> _What you are asked to do_
From the entries that follow, reproduce exactly and only the lines from the line with "new weight layouts." to the line with "call. No overflow.", endpoints included.

> _Given records_

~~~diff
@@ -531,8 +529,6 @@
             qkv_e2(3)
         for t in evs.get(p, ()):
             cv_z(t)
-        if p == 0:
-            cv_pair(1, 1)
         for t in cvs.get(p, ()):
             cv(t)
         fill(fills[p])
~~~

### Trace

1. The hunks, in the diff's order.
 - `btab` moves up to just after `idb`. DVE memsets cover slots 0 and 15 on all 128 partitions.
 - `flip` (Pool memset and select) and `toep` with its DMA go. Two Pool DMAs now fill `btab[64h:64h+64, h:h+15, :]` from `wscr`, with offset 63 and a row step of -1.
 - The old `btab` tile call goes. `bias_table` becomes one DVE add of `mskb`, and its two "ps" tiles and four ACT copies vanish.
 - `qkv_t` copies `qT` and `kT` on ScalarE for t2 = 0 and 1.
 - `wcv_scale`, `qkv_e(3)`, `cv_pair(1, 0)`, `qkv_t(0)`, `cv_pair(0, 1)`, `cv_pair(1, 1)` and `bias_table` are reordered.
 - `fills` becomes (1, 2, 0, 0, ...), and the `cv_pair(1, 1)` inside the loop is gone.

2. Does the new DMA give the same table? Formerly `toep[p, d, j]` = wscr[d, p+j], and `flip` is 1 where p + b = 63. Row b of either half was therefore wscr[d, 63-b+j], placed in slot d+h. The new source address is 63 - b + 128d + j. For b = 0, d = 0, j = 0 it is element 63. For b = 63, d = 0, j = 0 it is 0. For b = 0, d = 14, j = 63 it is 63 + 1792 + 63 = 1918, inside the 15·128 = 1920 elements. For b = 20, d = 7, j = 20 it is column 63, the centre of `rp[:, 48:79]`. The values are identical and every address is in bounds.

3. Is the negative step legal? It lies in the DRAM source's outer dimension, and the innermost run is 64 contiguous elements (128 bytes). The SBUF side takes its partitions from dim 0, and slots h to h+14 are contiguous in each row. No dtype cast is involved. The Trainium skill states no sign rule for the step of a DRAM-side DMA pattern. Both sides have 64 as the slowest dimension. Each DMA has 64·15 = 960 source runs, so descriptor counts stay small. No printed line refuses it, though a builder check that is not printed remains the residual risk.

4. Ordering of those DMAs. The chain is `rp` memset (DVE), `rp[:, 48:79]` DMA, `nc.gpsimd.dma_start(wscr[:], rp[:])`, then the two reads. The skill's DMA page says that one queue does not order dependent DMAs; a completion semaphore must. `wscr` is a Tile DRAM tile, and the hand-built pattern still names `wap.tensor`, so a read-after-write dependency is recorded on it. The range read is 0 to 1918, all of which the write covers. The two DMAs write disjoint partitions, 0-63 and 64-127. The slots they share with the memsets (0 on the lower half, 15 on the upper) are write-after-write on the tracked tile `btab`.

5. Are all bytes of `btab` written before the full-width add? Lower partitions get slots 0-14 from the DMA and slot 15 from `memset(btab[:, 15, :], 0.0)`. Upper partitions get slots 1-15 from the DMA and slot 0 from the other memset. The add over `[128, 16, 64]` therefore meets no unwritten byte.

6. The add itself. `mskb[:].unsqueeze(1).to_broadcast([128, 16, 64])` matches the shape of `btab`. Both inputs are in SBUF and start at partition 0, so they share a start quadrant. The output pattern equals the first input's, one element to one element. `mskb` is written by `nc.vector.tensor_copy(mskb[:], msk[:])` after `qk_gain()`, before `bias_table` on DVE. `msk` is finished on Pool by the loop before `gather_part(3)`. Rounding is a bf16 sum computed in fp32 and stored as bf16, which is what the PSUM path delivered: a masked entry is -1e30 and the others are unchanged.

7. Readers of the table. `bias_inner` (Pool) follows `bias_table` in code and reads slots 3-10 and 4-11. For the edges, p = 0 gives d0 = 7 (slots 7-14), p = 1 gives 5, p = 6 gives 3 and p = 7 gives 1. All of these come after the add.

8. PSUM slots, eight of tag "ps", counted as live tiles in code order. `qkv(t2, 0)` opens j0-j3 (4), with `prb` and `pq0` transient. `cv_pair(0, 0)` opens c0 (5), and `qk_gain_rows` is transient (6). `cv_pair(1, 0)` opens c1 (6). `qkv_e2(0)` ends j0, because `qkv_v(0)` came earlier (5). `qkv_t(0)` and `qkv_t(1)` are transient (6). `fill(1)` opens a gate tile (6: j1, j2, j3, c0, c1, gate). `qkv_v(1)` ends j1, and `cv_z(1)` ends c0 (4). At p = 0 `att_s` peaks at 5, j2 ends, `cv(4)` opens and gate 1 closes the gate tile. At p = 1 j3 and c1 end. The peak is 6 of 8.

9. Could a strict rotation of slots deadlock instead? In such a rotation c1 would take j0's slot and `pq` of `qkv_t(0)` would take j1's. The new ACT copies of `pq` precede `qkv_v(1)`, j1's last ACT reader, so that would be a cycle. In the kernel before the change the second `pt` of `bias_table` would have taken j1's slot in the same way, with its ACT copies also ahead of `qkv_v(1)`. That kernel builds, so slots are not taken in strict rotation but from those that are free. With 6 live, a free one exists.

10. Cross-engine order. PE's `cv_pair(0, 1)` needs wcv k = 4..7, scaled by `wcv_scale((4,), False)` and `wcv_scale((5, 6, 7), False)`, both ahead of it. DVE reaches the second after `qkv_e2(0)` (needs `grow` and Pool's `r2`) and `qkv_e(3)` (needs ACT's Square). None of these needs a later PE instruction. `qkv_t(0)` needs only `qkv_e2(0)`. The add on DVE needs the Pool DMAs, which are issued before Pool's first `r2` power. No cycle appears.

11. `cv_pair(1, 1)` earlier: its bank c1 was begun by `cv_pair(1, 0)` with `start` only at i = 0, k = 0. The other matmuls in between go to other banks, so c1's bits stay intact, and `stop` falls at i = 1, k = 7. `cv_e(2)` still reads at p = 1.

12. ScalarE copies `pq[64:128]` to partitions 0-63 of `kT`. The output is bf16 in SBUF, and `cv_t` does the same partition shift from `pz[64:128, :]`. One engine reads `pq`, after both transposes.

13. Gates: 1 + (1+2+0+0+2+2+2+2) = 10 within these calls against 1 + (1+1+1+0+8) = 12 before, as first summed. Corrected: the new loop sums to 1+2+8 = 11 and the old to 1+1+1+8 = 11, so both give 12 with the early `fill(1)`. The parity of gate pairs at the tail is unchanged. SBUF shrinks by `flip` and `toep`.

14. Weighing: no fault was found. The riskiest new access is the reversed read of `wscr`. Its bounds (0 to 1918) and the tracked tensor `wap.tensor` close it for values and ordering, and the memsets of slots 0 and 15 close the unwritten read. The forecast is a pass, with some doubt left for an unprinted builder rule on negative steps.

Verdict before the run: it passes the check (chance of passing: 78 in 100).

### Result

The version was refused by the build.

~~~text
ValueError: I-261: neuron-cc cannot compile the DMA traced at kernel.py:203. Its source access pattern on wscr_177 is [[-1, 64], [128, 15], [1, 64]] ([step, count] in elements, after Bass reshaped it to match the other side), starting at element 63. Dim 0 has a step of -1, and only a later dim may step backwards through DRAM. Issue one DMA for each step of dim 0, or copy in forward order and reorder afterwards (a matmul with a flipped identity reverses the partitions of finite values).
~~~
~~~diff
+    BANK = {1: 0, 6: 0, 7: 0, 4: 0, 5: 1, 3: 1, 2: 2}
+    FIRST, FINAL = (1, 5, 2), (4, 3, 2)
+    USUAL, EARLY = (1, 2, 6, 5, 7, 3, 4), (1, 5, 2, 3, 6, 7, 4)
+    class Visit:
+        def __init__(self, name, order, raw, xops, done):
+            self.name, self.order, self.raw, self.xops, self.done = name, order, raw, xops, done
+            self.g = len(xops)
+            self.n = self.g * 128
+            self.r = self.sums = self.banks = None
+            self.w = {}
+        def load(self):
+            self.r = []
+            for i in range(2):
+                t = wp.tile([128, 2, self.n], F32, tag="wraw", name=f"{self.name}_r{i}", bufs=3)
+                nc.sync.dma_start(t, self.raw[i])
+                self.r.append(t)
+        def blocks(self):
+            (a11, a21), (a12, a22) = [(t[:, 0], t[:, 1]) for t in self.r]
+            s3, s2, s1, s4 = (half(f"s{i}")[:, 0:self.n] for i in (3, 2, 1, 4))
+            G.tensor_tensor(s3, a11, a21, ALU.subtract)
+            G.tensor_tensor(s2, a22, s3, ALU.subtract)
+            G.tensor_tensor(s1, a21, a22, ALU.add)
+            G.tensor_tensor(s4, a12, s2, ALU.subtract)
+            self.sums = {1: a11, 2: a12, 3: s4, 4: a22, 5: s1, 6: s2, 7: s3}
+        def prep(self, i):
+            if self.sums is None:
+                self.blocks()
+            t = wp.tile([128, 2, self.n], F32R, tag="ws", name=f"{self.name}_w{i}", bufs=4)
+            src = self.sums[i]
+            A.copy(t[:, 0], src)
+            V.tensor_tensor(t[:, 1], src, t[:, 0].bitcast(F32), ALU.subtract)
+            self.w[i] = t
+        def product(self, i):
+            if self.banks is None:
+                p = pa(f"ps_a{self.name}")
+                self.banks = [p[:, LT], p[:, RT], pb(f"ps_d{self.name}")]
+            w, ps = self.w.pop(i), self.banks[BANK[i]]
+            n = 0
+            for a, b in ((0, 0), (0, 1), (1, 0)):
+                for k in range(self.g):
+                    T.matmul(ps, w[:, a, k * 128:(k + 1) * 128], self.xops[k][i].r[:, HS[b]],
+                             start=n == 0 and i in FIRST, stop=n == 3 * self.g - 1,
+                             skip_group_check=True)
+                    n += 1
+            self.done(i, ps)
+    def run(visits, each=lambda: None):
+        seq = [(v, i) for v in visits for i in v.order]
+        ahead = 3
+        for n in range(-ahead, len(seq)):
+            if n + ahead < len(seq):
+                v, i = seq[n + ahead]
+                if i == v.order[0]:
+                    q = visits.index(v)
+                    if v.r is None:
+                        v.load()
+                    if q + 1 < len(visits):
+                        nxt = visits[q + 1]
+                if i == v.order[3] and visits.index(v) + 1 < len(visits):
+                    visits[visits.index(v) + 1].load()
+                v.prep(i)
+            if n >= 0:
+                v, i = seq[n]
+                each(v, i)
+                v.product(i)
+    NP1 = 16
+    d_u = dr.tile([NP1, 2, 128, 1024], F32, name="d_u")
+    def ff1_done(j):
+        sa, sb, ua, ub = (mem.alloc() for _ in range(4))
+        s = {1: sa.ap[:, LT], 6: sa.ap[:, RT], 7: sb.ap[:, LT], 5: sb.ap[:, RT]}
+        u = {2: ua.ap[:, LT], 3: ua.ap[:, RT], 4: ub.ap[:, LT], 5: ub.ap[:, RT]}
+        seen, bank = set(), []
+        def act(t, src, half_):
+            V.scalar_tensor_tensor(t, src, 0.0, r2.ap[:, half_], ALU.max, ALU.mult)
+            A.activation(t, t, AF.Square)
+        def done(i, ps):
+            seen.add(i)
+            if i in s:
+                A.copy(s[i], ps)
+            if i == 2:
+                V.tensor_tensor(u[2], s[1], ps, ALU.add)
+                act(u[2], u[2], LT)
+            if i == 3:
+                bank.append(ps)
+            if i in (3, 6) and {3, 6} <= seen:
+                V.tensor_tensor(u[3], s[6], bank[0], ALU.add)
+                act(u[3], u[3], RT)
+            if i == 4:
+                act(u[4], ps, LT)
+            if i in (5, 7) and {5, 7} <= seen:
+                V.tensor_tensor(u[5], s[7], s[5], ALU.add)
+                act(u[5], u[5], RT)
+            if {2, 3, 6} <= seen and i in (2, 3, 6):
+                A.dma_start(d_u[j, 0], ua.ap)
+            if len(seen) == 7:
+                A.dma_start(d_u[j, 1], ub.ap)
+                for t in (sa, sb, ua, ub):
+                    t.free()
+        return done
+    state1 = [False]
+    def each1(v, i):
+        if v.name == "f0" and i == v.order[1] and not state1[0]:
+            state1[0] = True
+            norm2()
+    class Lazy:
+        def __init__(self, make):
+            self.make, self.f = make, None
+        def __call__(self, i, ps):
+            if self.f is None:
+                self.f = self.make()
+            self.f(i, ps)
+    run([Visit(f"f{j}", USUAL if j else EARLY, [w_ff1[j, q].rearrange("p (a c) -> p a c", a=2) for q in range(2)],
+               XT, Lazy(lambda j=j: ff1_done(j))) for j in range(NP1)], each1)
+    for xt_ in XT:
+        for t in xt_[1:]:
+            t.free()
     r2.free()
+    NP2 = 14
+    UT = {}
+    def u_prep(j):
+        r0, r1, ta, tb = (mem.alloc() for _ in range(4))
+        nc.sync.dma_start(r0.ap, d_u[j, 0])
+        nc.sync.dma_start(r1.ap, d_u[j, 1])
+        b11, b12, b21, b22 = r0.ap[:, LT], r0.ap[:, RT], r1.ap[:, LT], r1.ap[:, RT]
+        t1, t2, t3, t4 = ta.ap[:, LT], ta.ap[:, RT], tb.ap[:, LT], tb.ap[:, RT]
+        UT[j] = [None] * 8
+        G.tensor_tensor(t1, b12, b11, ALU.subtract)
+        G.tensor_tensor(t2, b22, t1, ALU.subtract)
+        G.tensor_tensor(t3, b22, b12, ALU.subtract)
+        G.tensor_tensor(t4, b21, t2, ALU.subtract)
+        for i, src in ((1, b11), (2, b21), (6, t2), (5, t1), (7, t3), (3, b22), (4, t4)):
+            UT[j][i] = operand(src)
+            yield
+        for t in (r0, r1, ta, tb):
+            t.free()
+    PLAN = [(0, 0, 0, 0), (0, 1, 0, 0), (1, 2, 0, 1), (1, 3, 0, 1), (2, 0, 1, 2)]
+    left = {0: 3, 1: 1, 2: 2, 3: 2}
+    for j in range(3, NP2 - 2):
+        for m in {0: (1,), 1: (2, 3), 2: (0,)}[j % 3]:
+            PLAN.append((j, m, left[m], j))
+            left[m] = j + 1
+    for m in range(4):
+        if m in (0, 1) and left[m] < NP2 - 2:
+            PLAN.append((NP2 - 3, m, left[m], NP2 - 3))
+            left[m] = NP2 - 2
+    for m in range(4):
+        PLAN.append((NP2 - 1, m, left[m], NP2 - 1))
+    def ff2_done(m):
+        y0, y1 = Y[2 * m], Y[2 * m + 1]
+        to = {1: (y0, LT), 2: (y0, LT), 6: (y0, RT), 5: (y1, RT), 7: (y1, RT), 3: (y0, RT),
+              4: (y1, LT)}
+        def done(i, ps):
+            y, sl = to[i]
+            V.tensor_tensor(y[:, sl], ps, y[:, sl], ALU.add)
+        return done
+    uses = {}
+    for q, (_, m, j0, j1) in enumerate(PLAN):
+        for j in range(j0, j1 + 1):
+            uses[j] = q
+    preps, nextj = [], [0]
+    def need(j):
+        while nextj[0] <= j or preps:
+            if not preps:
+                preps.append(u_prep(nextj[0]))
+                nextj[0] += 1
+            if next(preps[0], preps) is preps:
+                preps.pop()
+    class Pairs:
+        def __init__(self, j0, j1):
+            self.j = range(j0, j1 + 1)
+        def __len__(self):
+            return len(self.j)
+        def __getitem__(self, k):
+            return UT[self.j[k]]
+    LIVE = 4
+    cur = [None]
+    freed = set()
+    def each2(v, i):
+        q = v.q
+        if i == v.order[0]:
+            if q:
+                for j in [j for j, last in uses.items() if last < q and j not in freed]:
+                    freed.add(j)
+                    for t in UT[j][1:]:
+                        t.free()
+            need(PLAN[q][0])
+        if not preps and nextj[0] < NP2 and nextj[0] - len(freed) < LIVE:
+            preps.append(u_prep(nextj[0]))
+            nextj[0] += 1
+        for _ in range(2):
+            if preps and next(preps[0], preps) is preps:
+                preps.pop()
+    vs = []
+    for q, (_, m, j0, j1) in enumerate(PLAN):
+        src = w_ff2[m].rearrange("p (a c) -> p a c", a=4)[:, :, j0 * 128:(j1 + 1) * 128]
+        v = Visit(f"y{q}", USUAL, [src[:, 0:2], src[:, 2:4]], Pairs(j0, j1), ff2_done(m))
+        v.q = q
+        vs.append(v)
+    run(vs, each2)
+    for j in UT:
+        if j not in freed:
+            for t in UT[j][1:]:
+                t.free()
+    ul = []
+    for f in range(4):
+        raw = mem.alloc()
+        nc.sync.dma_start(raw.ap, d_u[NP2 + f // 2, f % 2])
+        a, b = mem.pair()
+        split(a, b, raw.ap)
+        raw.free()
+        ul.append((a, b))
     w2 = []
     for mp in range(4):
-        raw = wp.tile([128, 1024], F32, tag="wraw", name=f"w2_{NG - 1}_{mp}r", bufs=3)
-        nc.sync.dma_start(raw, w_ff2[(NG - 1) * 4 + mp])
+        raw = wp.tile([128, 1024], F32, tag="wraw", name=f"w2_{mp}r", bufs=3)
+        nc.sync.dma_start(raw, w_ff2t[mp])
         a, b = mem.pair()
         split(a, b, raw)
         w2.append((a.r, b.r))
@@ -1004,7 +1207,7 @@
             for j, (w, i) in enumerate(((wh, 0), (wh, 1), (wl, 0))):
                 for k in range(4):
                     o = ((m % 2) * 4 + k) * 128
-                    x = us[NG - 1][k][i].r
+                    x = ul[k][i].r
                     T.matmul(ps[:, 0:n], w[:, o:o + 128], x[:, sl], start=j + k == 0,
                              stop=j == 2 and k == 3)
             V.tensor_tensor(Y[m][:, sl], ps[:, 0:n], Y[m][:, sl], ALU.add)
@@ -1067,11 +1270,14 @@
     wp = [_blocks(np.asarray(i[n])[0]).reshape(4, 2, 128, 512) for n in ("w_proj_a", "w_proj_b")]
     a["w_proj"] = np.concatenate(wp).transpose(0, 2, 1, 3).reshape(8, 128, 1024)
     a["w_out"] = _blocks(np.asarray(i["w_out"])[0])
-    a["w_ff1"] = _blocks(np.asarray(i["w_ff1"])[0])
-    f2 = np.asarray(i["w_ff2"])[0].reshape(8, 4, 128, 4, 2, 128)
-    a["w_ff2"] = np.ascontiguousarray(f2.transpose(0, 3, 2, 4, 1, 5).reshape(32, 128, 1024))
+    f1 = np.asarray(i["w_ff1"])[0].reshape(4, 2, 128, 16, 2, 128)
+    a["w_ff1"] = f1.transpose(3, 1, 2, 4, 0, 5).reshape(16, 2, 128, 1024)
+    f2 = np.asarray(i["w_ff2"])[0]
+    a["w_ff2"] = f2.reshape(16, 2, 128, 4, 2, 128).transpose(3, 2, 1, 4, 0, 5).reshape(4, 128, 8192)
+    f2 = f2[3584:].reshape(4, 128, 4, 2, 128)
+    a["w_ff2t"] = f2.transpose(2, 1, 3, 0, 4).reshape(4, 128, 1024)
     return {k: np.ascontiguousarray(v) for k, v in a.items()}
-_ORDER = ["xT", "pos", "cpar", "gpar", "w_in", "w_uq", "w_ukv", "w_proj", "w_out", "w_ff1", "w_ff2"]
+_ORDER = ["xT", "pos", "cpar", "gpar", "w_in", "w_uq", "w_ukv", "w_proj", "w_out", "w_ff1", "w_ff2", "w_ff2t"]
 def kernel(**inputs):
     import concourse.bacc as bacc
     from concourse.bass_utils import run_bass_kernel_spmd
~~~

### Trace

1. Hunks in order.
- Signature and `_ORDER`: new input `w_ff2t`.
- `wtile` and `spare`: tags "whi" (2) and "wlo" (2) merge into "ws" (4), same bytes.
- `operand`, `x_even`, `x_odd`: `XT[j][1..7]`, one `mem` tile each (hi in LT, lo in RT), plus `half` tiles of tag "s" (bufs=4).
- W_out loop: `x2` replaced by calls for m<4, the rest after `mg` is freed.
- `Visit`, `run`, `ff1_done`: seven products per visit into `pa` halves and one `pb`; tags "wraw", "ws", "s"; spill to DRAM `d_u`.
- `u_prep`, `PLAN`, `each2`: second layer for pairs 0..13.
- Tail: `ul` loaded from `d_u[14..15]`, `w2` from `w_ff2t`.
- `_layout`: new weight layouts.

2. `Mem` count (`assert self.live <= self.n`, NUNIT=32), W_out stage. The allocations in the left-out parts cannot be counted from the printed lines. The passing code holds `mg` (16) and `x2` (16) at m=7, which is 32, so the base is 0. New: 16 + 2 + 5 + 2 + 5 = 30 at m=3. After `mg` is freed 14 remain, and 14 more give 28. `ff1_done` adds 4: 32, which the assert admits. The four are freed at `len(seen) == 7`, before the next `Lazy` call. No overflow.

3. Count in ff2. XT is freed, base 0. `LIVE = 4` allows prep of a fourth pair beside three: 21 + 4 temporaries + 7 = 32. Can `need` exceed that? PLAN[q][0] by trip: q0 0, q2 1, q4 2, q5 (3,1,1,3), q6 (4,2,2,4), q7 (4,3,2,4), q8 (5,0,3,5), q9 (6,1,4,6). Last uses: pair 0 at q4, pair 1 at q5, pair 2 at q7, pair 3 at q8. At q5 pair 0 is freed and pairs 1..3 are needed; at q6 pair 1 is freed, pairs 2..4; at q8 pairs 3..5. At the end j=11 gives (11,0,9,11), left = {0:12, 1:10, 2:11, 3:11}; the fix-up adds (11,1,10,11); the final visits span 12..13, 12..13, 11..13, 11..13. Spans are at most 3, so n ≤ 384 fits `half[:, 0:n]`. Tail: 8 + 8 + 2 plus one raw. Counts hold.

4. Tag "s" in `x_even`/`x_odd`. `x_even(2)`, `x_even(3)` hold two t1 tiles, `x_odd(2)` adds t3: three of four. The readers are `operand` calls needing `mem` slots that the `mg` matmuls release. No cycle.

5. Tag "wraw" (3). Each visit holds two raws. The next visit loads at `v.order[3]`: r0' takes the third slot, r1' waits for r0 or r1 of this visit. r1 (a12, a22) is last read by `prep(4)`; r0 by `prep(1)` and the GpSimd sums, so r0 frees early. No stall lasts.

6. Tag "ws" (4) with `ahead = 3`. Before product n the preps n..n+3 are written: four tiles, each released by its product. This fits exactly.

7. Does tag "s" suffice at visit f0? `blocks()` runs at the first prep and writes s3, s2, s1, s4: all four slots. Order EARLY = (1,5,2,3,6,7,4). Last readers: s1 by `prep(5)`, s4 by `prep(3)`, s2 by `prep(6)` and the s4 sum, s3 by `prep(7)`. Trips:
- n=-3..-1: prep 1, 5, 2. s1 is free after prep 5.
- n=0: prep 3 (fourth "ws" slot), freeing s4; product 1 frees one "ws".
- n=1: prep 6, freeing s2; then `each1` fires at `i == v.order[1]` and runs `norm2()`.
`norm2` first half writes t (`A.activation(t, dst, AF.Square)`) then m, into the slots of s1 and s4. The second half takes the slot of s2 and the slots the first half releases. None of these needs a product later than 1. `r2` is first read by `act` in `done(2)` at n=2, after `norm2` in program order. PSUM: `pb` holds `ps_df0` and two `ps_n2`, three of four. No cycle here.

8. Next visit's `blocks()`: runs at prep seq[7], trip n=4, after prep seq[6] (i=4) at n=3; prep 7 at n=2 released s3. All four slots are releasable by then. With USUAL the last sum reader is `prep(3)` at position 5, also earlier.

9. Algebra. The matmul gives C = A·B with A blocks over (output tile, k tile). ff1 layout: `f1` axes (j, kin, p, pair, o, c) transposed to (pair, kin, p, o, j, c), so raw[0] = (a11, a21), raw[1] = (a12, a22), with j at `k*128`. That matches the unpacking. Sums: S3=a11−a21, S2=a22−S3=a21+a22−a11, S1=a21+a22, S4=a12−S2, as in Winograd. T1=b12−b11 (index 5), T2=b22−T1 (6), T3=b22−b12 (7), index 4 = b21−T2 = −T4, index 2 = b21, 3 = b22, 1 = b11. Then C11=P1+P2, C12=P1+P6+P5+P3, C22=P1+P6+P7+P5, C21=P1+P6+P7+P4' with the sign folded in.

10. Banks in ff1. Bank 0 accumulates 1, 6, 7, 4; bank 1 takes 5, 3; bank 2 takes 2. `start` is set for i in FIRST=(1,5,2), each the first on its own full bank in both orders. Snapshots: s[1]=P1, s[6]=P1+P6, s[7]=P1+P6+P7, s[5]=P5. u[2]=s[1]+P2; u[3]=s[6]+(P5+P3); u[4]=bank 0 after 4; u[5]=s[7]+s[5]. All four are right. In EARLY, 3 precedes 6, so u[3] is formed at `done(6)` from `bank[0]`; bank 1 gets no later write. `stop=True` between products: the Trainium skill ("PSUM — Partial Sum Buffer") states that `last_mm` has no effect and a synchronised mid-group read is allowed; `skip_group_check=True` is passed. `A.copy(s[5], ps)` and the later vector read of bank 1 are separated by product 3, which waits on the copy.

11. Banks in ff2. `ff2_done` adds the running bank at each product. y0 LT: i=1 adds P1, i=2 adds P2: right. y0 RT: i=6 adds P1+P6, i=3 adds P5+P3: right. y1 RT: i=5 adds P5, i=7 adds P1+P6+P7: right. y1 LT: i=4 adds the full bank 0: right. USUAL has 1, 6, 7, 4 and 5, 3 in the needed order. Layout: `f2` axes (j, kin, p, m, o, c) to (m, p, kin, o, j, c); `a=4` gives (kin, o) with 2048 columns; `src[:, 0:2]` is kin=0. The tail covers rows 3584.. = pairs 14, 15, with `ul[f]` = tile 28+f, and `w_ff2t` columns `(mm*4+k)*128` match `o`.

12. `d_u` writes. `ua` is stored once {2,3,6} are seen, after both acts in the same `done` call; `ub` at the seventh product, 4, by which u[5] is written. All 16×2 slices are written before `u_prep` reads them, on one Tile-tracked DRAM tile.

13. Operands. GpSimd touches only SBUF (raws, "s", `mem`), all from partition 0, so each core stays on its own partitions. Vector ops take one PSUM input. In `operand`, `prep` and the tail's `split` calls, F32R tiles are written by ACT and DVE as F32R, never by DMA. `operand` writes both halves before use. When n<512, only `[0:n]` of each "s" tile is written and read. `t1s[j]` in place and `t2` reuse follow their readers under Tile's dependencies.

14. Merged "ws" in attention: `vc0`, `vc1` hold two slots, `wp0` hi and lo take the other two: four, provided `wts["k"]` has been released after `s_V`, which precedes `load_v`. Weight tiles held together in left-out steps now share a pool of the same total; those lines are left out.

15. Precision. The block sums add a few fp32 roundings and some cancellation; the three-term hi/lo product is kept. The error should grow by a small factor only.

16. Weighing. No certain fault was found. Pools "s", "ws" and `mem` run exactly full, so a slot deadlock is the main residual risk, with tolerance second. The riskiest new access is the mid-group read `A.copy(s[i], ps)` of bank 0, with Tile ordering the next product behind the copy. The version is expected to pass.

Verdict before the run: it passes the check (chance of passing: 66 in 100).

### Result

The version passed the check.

> _Solved exercise_
- `_layout`: new weight layouts.

2. `Mem` count (`assert self.live <= self.n`, NUNIT=32), W_out stage. The allocations in the left-out parts cannot be counted from the printed lines. The passing code holds `mg` (16) and `x2` (16) at m=7, which is 32, so the base is 0. New: 16 + 2 + 5 + 2 + 5 = 30 at m=3. After `mg` is freed 14 remain, and 14 more give 28. `ff1_done` adds 4: 32, which the assert admits. The four are freed at `len(seen) == 7`, before the next `Lazy` call. No overflow.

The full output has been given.